§ What you are asked to do:
Reduce the material below to its lines containing "skipped".

§ Data to use:
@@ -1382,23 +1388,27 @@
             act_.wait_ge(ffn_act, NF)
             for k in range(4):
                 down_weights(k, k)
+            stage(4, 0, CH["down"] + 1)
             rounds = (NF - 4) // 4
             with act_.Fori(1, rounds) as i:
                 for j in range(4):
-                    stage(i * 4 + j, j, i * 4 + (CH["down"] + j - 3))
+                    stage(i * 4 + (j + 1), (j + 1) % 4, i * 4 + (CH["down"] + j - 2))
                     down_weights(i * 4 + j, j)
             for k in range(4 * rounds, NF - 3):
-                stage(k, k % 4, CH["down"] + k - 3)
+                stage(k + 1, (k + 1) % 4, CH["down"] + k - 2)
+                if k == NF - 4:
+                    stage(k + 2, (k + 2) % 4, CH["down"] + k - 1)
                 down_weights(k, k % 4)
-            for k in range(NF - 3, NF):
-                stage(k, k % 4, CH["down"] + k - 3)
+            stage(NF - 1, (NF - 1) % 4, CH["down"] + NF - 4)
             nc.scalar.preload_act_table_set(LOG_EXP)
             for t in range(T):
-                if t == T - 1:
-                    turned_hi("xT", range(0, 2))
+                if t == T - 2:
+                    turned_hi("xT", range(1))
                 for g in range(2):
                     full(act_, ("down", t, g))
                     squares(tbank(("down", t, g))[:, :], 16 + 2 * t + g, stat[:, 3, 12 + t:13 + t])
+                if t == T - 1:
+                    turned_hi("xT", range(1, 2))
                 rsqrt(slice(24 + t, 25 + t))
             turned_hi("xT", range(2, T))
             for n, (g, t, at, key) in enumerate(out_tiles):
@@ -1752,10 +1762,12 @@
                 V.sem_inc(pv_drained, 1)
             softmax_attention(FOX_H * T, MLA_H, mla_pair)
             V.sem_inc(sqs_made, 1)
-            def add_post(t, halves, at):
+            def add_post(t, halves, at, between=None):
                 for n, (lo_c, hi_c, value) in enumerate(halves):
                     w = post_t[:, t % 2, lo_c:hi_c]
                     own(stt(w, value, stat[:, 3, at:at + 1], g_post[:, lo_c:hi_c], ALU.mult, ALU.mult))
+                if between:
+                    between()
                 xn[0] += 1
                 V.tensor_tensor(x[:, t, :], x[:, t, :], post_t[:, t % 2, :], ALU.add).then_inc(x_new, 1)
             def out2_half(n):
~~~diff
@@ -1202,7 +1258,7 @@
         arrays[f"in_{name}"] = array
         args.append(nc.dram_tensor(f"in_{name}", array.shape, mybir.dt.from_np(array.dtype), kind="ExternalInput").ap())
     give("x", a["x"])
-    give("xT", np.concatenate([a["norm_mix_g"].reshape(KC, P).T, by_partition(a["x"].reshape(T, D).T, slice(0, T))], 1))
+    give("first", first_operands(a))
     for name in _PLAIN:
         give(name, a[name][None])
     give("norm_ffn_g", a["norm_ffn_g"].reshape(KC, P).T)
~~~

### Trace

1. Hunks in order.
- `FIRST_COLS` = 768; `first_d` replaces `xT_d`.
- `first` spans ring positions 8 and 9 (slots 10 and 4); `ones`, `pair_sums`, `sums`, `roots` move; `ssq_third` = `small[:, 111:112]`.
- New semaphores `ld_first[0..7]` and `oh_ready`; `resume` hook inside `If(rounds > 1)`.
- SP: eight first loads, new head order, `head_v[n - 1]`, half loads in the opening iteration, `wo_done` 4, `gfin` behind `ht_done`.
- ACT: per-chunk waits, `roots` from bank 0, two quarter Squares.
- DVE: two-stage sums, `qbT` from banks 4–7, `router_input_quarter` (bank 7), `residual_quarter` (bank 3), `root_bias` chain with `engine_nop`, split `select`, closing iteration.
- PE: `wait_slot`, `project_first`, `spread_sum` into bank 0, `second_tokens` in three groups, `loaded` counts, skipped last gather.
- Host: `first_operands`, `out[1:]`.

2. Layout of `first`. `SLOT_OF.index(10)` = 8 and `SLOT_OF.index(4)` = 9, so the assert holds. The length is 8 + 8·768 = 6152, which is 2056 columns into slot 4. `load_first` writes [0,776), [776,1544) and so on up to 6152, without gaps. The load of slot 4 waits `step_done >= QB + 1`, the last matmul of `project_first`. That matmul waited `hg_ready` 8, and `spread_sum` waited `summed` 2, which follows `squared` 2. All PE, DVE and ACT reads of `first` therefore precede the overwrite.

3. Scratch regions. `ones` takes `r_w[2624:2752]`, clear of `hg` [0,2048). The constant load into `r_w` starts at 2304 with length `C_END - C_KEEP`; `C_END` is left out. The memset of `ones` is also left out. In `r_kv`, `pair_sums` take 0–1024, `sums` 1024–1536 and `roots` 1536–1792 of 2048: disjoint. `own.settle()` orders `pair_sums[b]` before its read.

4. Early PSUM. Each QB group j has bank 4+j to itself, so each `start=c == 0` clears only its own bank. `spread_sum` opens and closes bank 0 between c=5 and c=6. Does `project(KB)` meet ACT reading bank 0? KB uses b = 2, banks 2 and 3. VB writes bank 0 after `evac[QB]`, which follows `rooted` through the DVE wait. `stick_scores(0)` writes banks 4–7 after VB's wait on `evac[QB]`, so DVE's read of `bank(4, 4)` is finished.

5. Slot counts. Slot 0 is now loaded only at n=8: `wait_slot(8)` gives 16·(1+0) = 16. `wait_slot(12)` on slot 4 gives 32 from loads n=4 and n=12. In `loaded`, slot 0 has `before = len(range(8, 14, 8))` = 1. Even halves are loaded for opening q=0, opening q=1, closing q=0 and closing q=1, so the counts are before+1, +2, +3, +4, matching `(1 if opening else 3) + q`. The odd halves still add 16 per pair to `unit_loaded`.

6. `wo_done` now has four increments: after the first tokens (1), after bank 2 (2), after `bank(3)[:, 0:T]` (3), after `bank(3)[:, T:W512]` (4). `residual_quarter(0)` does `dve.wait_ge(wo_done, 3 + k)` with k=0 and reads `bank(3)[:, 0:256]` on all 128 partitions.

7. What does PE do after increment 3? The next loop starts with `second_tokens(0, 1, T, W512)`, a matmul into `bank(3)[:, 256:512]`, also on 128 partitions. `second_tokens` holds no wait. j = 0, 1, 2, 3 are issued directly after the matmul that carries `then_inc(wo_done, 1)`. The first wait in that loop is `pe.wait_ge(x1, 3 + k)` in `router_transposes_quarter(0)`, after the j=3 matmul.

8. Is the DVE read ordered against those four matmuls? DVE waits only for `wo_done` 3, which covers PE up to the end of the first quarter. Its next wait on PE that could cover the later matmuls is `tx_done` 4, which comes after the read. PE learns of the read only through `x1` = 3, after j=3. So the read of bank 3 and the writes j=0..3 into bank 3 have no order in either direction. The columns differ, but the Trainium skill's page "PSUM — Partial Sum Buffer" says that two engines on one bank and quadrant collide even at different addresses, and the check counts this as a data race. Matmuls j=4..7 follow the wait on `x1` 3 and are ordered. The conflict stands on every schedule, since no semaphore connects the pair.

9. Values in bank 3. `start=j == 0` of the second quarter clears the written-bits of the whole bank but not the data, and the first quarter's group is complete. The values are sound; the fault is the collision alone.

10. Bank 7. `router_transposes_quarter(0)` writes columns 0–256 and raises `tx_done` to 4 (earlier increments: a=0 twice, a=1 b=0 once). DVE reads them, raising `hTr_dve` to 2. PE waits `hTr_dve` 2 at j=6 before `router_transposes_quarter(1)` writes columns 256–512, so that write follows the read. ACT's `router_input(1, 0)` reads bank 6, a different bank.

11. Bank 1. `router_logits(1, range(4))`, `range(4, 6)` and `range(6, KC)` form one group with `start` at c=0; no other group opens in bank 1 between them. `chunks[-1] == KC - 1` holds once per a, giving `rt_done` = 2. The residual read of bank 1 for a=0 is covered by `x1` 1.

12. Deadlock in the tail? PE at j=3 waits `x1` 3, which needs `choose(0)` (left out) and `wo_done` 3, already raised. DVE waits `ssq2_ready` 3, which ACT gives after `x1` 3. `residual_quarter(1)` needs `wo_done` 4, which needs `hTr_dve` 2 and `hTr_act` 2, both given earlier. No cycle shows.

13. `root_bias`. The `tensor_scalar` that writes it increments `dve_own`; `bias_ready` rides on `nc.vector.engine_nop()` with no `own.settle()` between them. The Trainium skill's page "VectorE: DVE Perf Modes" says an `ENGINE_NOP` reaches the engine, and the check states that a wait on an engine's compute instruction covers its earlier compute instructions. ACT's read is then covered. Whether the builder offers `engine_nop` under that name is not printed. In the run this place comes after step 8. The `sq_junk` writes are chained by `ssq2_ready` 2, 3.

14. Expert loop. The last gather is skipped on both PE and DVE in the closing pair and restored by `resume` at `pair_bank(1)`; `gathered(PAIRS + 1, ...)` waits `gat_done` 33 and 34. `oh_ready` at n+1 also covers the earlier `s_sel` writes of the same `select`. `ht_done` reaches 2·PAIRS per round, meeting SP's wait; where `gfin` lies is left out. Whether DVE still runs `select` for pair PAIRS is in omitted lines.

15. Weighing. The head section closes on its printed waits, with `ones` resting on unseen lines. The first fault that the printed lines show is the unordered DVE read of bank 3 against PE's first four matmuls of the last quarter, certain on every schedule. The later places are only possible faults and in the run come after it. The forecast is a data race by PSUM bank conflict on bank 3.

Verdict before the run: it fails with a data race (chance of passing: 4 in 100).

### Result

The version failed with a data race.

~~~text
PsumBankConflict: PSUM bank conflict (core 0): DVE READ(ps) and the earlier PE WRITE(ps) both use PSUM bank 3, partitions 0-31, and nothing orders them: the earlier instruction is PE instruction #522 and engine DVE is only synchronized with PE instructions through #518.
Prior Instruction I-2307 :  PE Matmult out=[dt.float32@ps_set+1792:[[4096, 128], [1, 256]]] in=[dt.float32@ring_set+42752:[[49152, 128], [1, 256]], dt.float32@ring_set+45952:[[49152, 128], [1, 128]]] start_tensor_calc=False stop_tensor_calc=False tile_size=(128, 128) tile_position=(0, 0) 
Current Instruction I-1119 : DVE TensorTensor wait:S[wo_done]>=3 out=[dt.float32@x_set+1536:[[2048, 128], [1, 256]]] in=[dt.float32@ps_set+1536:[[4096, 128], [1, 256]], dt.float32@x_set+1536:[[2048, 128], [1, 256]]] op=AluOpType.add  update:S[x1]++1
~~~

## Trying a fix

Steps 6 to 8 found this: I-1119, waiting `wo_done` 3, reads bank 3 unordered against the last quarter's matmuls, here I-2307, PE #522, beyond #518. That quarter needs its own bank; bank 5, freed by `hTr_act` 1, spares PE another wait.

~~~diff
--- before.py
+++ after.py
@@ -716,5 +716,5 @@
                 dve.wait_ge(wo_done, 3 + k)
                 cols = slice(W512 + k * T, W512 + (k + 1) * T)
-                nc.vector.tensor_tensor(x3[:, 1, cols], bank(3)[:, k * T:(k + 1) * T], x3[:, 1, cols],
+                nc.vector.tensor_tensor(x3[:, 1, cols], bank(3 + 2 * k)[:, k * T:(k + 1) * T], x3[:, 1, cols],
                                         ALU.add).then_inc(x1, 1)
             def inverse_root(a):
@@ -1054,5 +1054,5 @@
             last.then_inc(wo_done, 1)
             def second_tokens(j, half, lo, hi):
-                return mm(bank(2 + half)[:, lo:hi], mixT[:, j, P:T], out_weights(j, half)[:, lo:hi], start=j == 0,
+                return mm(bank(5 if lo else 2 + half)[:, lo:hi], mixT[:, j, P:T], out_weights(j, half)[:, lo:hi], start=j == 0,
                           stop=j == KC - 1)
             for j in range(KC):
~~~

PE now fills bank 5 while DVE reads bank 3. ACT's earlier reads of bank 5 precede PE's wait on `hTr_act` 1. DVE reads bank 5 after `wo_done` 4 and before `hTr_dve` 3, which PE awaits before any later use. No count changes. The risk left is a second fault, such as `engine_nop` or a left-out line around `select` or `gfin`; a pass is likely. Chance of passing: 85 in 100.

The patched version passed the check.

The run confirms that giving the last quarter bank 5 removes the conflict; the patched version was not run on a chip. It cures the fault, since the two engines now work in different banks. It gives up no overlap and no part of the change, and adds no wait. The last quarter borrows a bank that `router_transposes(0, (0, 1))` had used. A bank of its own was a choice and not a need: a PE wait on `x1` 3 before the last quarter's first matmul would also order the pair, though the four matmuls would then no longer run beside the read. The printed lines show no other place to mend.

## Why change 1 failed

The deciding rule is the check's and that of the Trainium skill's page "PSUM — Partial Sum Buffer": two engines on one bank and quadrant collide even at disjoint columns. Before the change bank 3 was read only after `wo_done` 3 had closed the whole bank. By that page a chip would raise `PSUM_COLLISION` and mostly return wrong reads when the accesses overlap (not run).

§ Written answer:
- PE: `wait_slot`, `project_first`, `spread_sum` into bank 0, `second_tokens` in three groups, `loaded` counts, skipped last gather.
14. Expert loop. The last gather is skipped on both PE and DVE in the closing pair and restored by `resume` at `pair_bank(1)`; `gathered(PAIRS + 1, ...)` waits `gat_done` 33 and 34. `oh_ready` at n+1 also covers the earlier `s_sel` writes of the same `select`. `ht_done` reaches 2·PAIRS per round, meeting SP's wait; where `gfin` lies is left out. Whether DVE still runs `select` for pair PAIRS is in omitted lines.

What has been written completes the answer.